Data supplied ::
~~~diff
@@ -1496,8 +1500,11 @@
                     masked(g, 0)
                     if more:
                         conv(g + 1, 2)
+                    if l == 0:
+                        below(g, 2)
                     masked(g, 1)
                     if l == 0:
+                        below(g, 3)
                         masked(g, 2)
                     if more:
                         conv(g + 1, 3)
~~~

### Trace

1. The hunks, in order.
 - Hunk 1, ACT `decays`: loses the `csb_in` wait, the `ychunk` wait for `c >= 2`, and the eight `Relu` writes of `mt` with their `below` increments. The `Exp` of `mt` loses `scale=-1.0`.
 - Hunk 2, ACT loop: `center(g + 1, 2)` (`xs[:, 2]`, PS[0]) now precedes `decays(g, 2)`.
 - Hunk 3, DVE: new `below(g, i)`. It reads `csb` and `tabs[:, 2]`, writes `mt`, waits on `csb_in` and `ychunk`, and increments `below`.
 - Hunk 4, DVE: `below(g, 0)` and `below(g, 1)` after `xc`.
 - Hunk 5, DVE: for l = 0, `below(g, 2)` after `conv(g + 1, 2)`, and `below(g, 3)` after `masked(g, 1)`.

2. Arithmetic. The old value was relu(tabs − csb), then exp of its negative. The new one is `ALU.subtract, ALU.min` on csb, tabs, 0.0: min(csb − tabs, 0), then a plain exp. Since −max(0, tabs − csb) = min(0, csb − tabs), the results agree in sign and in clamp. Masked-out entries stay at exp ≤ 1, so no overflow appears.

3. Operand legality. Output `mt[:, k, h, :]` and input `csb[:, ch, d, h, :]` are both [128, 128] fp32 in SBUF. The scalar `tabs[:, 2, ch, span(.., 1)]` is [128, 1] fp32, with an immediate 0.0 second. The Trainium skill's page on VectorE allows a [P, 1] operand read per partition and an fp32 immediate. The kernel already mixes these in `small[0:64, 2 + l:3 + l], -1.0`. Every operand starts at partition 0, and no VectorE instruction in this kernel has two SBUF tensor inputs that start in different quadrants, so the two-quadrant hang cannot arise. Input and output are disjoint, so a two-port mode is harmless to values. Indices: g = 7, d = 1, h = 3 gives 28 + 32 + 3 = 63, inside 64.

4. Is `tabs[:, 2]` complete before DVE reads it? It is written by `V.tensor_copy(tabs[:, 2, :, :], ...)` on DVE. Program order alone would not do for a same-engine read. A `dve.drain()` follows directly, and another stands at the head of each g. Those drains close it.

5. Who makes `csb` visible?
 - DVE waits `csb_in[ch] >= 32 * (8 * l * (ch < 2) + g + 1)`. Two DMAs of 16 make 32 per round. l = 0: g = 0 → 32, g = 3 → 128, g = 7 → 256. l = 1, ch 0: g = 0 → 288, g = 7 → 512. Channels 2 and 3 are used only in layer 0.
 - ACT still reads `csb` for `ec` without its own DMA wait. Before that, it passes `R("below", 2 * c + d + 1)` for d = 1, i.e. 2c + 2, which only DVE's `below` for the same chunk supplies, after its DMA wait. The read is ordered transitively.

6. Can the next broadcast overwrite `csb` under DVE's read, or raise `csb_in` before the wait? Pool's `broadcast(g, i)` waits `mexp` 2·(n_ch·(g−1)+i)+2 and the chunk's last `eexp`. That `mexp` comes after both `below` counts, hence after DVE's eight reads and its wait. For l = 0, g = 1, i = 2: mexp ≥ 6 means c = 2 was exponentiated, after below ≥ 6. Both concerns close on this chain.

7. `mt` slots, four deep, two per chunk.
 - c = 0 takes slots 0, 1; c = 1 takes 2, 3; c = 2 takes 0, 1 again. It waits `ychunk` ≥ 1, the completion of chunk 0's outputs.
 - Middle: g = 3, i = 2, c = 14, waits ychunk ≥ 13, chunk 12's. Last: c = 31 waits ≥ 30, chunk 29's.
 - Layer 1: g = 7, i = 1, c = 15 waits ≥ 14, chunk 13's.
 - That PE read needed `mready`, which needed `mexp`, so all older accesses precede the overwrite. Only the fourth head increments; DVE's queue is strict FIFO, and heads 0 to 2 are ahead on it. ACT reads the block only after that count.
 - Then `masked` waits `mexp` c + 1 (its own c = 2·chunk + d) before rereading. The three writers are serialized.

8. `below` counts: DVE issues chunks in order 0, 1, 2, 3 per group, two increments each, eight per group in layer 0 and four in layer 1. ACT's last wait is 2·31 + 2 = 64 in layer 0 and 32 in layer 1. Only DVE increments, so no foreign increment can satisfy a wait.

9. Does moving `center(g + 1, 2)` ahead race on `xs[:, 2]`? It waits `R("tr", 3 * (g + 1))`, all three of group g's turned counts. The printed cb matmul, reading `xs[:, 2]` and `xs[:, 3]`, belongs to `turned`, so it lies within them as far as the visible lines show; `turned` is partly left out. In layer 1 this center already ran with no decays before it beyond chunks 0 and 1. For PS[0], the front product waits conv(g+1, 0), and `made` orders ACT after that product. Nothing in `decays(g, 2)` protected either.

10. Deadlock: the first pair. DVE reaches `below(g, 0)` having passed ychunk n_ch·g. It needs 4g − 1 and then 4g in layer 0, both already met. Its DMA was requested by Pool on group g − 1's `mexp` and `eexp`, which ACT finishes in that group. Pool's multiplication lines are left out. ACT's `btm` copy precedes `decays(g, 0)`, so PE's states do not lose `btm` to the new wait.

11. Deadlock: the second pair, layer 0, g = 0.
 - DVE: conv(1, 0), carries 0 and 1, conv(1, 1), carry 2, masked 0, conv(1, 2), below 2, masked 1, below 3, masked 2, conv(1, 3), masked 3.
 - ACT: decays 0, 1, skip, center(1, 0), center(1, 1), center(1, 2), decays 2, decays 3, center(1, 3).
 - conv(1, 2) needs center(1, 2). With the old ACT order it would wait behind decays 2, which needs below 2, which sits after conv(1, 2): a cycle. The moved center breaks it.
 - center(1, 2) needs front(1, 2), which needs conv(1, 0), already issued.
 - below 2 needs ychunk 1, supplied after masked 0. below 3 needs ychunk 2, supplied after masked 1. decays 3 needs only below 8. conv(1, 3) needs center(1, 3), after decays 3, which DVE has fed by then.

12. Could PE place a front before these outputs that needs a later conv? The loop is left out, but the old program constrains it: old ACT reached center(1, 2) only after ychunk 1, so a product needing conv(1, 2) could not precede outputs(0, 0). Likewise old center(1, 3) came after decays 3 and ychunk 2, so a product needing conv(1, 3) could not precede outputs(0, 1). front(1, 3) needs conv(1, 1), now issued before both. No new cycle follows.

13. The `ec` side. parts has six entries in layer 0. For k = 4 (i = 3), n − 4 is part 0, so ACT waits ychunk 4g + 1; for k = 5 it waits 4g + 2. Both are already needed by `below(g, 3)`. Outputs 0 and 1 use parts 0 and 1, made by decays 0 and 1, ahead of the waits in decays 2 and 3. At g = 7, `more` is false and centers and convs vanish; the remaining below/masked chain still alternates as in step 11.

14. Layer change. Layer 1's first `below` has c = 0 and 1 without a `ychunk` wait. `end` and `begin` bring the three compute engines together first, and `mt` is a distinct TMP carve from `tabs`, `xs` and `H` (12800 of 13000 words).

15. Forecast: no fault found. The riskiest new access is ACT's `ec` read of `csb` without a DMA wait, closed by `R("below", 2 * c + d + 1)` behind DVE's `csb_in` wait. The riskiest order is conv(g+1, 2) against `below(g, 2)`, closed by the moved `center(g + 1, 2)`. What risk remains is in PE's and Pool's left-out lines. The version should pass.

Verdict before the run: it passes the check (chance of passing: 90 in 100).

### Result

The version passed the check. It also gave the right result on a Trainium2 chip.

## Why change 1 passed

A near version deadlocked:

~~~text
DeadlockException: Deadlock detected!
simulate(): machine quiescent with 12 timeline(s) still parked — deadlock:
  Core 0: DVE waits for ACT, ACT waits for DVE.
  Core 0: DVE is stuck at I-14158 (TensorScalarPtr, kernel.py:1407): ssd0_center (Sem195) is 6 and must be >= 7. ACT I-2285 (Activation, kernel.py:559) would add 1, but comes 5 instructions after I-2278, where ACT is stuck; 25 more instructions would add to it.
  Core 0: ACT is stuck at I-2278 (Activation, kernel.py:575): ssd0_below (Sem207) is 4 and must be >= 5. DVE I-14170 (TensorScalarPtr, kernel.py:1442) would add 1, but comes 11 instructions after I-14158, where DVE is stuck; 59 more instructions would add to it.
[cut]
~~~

Aim of the exercise :: Exactly how many lines of the records include "visible"? Provide the number by itself.

Solution to the exercise :: 2